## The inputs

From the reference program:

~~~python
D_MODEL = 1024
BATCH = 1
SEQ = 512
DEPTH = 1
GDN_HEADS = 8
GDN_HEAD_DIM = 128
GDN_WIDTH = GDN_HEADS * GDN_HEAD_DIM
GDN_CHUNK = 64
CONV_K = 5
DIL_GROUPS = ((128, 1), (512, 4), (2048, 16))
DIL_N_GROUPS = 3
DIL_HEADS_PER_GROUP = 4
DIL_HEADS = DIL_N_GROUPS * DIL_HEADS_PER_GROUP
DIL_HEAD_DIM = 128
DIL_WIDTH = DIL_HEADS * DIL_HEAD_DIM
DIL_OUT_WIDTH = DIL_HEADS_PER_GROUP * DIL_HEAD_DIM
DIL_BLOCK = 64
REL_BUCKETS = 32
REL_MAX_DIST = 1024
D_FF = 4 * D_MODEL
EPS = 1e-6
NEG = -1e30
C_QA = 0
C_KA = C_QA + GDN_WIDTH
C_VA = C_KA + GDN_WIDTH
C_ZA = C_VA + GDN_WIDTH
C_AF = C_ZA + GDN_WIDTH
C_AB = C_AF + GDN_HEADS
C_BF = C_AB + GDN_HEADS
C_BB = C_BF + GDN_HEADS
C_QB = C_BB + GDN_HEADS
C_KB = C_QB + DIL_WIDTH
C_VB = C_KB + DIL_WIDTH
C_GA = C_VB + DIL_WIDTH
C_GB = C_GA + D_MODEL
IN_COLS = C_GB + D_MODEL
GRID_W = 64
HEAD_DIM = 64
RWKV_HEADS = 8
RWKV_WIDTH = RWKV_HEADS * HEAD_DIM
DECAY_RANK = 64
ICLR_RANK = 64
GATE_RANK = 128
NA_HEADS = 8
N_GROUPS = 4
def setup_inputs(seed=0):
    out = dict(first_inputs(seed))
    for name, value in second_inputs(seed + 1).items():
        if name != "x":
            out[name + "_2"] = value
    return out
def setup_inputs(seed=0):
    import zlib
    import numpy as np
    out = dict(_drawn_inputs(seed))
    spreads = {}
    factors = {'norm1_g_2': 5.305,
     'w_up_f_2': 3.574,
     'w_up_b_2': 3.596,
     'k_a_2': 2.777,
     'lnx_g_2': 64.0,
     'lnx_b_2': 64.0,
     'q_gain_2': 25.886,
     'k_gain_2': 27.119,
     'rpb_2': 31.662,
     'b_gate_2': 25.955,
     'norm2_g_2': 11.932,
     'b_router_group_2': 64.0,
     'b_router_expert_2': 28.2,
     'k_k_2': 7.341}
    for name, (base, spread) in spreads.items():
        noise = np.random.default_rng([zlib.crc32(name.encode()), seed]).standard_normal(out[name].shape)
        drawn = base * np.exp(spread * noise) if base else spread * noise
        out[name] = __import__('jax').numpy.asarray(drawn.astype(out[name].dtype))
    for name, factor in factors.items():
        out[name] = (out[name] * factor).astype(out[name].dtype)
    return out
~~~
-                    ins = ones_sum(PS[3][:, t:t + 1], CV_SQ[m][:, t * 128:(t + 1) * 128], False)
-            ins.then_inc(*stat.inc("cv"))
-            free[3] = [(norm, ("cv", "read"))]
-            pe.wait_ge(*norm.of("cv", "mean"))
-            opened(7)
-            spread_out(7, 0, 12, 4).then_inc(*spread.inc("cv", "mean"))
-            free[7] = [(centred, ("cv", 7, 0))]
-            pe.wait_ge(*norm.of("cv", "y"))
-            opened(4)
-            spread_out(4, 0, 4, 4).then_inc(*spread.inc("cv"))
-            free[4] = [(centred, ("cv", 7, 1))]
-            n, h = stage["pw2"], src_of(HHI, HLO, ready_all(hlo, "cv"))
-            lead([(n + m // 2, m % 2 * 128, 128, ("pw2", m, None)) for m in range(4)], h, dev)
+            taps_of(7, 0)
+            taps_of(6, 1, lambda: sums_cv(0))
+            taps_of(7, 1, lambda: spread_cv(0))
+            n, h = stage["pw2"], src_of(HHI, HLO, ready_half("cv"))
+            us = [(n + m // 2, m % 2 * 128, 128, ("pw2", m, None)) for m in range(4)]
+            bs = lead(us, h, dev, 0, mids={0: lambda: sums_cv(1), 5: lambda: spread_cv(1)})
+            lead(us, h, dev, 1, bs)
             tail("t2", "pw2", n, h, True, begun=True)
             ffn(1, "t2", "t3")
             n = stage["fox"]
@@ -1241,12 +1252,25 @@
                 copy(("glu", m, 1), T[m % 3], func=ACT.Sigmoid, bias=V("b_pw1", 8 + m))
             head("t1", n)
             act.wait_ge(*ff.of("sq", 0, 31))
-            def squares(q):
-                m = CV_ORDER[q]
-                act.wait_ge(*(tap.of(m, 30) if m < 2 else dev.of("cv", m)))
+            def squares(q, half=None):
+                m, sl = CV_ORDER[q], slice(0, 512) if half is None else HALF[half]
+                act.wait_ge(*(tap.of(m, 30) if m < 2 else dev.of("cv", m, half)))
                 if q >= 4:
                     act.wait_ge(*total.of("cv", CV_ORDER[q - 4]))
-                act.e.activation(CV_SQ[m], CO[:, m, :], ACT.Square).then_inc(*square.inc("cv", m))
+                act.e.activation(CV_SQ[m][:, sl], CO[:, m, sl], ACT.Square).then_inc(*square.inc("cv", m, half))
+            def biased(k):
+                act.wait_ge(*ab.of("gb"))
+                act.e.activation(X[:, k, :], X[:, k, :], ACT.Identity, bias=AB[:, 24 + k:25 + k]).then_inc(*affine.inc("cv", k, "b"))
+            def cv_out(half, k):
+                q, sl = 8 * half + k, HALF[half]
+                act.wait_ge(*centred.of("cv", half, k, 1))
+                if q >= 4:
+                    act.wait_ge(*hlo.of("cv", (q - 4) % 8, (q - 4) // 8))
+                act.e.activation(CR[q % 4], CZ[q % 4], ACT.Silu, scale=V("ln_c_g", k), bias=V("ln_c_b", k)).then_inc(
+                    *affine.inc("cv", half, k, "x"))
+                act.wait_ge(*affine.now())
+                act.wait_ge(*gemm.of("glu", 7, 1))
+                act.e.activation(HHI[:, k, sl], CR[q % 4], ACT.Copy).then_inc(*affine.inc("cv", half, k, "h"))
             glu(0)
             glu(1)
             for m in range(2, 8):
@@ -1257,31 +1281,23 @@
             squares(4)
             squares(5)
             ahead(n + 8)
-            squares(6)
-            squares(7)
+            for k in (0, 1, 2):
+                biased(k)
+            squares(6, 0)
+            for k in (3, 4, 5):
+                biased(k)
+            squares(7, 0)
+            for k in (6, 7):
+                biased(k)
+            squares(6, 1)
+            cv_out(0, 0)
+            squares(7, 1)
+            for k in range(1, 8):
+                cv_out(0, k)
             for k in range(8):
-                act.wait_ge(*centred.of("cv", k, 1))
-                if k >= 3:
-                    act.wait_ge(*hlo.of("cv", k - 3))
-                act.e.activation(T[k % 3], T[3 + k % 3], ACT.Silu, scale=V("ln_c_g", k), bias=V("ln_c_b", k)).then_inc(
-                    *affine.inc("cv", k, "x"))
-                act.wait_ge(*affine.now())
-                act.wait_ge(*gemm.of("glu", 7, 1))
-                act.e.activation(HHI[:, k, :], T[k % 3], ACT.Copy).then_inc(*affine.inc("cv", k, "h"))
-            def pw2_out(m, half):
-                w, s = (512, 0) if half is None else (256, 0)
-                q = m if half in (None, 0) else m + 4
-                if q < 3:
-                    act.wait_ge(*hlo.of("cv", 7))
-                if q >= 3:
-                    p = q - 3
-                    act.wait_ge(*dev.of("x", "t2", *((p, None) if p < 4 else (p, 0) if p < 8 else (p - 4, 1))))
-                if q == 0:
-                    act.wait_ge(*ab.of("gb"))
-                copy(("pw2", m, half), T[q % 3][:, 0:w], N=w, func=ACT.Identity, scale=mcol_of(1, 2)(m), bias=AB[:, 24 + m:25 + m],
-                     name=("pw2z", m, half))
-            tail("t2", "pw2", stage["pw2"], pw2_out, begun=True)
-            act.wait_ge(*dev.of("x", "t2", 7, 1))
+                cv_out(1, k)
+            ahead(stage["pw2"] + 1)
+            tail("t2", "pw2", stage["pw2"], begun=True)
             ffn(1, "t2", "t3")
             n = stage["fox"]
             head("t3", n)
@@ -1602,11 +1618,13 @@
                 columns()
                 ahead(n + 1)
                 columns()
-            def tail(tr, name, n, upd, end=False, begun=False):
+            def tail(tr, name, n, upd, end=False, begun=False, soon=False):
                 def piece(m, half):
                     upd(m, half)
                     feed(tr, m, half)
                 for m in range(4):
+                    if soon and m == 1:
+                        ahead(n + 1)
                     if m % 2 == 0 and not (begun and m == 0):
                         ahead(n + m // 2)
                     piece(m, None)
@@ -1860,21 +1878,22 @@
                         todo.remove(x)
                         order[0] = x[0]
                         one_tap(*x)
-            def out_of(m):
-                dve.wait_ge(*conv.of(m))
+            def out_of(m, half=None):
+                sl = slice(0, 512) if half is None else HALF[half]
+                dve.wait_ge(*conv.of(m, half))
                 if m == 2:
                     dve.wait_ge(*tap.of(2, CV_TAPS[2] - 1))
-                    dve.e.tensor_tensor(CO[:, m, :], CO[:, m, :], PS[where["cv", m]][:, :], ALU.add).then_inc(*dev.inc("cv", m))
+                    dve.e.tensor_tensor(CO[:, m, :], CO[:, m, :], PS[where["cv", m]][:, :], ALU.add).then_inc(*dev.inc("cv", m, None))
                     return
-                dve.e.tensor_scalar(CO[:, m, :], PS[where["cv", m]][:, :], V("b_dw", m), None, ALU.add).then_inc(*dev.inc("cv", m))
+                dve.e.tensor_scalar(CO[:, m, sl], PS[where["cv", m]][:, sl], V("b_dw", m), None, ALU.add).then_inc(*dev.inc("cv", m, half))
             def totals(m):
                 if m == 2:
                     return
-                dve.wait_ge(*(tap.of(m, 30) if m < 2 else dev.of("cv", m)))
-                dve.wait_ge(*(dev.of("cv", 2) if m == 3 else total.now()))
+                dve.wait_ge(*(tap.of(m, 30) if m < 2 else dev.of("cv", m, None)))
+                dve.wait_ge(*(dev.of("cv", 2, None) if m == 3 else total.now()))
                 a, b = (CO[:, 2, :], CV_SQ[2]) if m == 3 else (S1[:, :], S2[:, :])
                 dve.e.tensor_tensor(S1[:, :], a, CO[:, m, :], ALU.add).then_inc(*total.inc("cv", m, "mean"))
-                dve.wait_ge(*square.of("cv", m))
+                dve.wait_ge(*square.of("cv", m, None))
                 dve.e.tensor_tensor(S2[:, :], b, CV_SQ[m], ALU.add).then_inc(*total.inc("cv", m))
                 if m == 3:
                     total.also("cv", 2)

----------------

Go through the records above and copy every line holding the word "dict".

* [ANSWER SECTION]
    out = dict(first_inputs(seed))
    out = dict(_drawn_inputs(seed))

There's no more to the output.